▶ [Directions] In the records below, find the line with "10. Zero regions." and the line with "13. Removal of". Print both exactly, along with every line between them, and no other line.

The data START

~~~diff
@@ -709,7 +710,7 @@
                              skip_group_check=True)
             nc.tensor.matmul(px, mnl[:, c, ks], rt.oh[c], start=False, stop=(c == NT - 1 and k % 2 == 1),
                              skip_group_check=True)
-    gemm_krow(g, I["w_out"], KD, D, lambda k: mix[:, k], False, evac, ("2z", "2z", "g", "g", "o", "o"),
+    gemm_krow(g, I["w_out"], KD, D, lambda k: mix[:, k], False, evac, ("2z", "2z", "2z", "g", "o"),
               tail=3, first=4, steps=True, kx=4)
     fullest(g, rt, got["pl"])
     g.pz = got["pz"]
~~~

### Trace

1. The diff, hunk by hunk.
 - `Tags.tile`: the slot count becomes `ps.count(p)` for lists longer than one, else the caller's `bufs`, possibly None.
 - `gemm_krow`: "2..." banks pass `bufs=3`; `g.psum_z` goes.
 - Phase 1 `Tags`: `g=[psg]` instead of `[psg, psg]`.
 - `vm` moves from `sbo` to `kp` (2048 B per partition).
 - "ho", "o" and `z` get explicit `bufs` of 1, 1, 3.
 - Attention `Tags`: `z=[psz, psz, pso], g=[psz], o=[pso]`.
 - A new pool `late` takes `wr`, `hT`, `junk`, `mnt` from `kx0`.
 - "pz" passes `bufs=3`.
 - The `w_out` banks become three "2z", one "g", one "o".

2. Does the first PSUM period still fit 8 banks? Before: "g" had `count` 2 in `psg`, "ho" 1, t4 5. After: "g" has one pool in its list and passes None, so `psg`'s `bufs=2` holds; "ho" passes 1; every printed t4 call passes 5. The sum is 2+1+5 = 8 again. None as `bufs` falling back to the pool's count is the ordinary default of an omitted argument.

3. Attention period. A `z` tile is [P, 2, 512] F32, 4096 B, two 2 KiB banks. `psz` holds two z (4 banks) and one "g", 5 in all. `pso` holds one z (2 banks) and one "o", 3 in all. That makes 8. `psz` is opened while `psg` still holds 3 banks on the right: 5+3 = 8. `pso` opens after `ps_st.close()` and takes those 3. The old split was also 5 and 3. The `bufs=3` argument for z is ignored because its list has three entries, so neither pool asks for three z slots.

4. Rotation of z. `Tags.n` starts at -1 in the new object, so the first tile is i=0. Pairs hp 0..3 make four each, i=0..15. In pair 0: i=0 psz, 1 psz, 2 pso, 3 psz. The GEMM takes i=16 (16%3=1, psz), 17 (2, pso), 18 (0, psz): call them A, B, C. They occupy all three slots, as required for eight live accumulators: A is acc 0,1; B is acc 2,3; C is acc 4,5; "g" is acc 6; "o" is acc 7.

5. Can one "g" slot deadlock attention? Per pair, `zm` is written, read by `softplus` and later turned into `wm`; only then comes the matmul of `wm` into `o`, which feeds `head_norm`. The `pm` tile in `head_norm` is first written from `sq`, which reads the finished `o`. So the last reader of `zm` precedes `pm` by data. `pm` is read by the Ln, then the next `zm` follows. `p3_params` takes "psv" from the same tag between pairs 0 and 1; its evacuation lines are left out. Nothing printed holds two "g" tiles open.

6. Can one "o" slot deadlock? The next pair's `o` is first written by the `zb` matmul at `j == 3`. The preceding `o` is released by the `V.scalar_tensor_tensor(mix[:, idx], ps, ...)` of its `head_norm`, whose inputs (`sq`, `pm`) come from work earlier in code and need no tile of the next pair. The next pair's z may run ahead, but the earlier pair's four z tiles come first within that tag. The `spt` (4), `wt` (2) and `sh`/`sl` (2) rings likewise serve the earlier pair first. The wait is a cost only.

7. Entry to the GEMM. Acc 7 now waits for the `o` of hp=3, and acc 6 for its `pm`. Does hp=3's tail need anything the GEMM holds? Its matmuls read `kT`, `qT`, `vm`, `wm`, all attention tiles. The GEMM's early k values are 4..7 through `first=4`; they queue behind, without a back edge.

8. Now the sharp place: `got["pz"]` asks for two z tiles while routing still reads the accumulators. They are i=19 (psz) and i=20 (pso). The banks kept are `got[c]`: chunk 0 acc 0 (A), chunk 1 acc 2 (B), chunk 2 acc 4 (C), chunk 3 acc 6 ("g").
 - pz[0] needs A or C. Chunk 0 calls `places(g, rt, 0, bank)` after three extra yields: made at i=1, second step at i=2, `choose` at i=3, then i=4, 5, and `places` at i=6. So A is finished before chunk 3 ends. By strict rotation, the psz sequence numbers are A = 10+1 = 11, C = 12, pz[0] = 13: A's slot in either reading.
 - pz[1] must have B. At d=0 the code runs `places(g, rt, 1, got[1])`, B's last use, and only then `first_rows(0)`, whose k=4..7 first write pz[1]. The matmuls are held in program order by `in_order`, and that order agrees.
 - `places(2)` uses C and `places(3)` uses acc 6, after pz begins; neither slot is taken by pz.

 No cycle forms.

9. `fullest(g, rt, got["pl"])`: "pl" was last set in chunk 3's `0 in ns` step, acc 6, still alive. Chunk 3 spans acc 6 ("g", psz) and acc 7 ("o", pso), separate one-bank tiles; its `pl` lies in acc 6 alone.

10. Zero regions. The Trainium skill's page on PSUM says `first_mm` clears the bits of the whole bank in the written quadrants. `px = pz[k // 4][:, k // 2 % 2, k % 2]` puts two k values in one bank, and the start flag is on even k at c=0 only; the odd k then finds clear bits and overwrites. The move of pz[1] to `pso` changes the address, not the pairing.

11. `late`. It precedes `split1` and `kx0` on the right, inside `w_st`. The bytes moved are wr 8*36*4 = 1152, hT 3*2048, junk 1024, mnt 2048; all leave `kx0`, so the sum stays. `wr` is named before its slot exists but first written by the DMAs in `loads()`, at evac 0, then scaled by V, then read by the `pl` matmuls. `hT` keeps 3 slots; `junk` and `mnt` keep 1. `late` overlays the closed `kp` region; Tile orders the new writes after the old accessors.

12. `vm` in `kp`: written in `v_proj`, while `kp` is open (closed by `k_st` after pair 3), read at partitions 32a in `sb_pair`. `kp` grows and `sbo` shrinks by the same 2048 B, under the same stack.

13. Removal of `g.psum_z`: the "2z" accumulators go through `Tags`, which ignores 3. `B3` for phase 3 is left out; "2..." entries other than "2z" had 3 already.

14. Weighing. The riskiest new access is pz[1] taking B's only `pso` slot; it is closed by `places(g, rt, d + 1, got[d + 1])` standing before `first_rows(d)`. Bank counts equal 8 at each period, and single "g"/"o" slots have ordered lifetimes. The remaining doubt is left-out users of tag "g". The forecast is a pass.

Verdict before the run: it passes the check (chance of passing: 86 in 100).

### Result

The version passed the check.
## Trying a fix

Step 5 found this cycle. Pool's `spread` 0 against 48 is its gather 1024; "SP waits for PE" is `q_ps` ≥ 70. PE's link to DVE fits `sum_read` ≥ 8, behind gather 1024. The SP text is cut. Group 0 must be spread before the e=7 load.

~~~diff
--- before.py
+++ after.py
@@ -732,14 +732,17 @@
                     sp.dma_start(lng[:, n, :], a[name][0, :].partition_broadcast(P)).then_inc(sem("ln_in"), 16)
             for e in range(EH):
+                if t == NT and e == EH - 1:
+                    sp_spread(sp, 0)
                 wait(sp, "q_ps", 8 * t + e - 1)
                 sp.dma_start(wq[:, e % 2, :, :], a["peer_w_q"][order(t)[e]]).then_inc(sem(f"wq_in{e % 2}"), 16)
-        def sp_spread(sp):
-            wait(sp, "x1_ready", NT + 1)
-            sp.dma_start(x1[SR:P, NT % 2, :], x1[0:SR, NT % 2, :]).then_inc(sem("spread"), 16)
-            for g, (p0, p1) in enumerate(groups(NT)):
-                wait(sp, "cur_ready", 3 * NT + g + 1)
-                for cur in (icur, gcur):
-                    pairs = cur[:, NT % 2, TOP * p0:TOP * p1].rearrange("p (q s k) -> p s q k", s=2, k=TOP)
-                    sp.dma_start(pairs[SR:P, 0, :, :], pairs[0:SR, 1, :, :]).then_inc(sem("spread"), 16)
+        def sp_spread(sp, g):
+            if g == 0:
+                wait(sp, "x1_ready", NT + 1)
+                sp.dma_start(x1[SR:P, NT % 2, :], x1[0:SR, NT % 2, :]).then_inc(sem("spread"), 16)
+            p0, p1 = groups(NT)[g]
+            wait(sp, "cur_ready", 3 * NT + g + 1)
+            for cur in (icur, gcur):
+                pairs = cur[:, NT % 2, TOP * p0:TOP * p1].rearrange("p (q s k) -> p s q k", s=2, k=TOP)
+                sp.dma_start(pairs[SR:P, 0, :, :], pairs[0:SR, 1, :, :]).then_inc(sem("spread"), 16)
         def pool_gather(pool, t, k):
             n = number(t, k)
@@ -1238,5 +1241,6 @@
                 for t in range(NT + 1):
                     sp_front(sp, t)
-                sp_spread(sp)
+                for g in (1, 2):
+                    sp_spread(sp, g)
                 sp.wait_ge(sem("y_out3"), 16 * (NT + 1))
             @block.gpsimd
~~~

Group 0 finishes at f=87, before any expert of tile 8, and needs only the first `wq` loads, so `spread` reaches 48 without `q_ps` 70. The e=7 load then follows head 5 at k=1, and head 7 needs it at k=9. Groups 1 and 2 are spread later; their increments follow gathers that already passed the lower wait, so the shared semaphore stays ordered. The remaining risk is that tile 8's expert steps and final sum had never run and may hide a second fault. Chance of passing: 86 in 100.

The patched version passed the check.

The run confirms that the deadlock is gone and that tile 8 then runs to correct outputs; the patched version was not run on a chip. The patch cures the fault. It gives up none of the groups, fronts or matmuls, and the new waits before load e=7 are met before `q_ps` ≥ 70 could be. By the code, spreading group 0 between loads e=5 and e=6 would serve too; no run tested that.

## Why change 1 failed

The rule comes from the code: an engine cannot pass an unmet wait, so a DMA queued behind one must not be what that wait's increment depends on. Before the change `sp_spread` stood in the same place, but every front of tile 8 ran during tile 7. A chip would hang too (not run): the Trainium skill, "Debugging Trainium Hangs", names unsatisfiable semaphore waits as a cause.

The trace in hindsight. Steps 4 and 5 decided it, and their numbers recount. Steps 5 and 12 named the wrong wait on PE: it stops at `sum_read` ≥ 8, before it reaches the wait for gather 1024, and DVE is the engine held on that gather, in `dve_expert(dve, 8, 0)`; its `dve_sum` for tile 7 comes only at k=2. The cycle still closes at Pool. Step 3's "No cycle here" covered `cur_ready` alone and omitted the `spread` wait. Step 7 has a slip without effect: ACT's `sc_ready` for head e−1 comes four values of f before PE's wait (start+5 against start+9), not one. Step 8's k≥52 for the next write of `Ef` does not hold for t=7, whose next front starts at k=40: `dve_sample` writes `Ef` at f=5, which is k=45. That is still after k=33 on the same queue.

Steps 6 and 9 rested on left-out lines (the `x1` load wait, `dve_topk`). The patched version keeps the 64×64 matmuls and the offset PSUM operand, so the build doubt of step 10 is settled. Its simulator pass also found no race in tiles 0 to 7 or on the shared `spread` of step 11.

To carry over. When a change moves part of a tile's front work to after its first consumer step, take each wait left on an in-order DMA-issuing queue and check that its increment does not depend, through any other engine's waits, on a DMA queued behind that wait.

The data END

▶ [Answer to the problem]
10. Zero regions. The Trainium skill's page on PSUM says `first_mm` clears the bits of the whole bank in the written quadrants. `px = pz[k // 4][:, k // 2 % 2, k % 2]` puts two k values in one bank, and the start flag is on even k at c=0 only; the odd k then finds clear bits and overwrites. The move of pz[1] to `pso` changes the address, not the pairing.

11. `late`. It precedes `split1` and `kx0` on the right, inside `w_st`. The bytes moved are wr 8*36*4 = 1152, hT 3*2048, junk 1024, mnt 2048; all leave `kx0`, so the sum stays. `wr` is named before its slot exists but first written by the DMAs in `loads()`, at evac 0, then scaled by V, then read by the `pl` matmuls. `hT` keeps 3 slots; `junk` and `mnt` keep 1. `late` overlays the closed `kp` region; Tile orders the new writes after the old accessors.

12. `vm` in `kp`: written in `v_proj`, while `kp` is open (closed by `k_st` after pair 3), read at partitions 32a in `sb_pair`. `kp` grows and `sbo` shrinks by the same 2048 B, under the same stack.

13. Removal of `g.psum_z`: the "2z" accumulators go through `Tags`, which ignores 3. `B3` for phase 3 is left out; "2..." entries other than "2z" had 3 already.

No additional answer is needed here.